┌─ Extracted material

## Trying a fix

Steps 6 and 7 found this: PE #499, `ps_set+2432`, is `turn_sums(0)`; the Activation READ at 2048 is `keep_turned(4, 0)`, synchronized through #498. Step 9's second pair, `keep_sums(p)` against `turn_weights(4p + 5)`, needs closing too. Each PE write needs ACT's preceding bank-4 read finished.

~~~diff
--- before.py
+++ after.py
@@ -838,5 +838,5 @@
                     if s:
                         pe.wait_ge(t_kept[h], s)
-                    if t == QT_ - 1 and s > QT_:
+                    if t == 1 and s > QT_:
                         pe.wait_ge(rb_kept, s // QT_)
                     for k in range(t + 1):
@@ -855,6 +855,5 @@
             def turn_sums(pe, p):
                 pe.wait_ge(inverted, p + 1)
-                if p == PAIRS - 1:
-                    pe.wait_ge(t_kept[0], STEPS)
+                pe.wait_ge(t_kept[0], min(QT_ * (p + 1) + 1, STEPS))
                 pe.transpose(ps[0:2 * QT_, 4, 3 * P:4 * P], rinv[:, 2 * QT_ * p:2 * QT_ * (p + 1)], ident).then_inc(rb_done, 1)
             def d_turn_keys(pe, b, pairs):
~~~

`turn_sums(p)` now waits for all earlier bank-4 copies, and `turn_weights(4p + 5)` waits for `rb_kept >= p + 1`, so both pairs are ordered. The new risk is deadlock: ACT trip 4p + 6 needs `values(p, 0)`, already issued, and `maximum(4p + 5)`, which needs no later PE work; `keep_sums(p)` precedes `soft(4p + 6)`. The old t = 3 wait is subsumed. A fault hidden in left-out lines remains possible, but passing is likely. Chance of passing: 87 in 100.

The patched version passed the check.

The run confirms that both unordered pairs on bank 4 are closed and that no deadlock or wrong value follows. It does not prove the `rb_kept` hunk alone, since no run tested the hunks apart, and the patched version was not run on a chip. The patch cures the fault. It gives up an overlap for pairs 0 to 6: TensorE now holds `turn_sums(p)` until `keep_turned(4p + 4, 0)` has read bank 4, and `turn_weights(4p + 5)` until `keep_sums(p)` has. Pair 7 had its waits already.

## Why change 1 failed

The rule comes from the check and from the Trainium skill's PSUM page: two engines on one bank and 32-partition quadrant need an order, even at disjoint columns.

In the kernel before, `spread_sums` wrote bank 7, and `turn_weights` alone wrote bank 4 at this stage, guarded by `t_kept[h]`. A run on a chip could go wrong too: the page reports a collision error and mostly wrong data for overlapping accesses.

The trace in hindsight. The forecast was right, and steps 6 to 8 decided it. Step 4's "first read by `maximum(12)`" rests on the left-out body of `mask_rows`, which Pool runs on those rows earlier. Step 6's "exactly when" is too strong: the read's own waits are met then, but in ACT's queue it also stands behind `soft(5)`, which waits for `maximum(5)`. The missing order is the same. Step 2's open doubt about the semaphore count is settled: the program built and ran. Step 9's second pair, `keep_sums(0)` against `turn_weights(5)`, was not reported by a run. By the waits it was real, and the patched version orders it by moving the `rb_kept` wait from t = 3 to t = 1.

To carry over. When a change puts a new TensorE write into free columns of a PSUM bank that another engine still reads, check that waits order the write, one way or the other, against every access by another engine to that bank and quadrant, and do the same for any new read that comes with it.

└─

* Exercise directions
A complete, exact copy of the material is required.

* Answer to the problem
## Trying a fix

Steps 6 and 7 found this: PE #499, `ps_set+2432`, is `turn_sums(0)`; the Activation READ at 2048 is `keep_turned(4, 0)`, synchronized through #498. Step 9's second pair, `keep_sums(p)` against `turn_weights(4p + 5)`, needs closing too. Each PE write needs ACT's preceding bank-4 read finished.

~~~diff
--- before.py
+++ after.py
@@ -838,5 +838,5 @@
                     if s:
                         pe.wait_ge(t_kept[h], s)
-                    if t == QT_ - 1 and s > QT_:
+                    if t == 1 and s > QT_:
                         pe.wait_ge(rb_kept, s // QT_)
                     for k in range(t + 1):
@@ -855,6 +855,5 @@
             def turn_sums(pe, p):
                 pe.wait_ge(inverted, p + 1)
-                if p == PAIRS - 1:
-                    pe.wait_ge(t_kept[0], STEPS)
+                pe.wait_ge(t_kept[0], min(QT_ * (p + 1) + 1, STEPS))
                 pe.transpose(ps[0:2 * QT_, 4, 3 * P:4 * P], rinv[:, 2 * QT_ * p:2 * QT_ * (p + 1)], ident).then_inc(rb_done, 1)
             def d_turn_keys(pe, b, pairs):
~~~

`turn_sums(p)` now waits for all earlier bank-4 copies, and `turn_weights(4p + 5)` waits for `rb_kept >= p + 1`, so both pairs are ordered. The new risk is deadlock: ACT trip 4p + 6 needs `values(p, 0)`, already issued, and `maximum(4p + 5)`, which needs no later PE work; `keep_sums(p)` precedes `soft(4p + 6)`. The old t = 3 wait is subsumed. A fault hidden in left-out lines remains possible, but passing is likely. Chance of passing: 87 in 100.

The patched version passed the check.

The run confirms that both unordered pairs on bank 4 are closed and that no deadlock or wrong value follows. It does not prove the `rb_kept` hunk alone, since no run tested the hunks apart, and the patched version was not run on a chip. The patch cures the fault. It gives up an overlap for pairs 0 to 6: TensorE now holds `turn_sums(p)` until `keep_turned(4p + 4, 0)` has read bank 4, and `turn_weights(4p + 5)` until `keep_sums(p)` has. Pair 7 had its waits already.

## Why change 1 failed

The rule comes from the check and from the Trainium skill's PSUM page: two engines on one bank and 32-partition quadrant need an order, even at disjoint columns.

In the kernel before, `spread_sums` wrote bank 7, and `turn_weights` alone wrote bank 4 at this stage, guarded by `t_kept[h]`. A run on a chip could go wrong too: the page reports a collision error and mostly wrong data for overlapping accesses.

The trace in hindsight. The forecast was right, and steps 6 to 8 decided it. Step 4's "first read by `maximum(12)`" rests on the left-out body of `mask_rows`, which Pool runs on those rows earlier. Step 6's "exactly when" is too strong: the read's own waits are met then, but in ACT's queue it also stands behind `soft(5)`, which waits for `maximum(5)`. The missing order is the same. Step 2's open doubt about the semaphore count is settled: the program built and ran. Step 9's second pair, `keep_sums(0)` against `turn_weights(5)`, was not reported by a run. By the waits it was real, and the patched version orders it by moving the `rb_kept` wait from t = 3 to t = 1.

To carry over. When a change puts a new TensorE write into free columns of a PSUM bank that another engine still reads, check that waits order the write, one way or the other, against every access by another engine to that bank and quadrant, and do the same for any new read that comes with it.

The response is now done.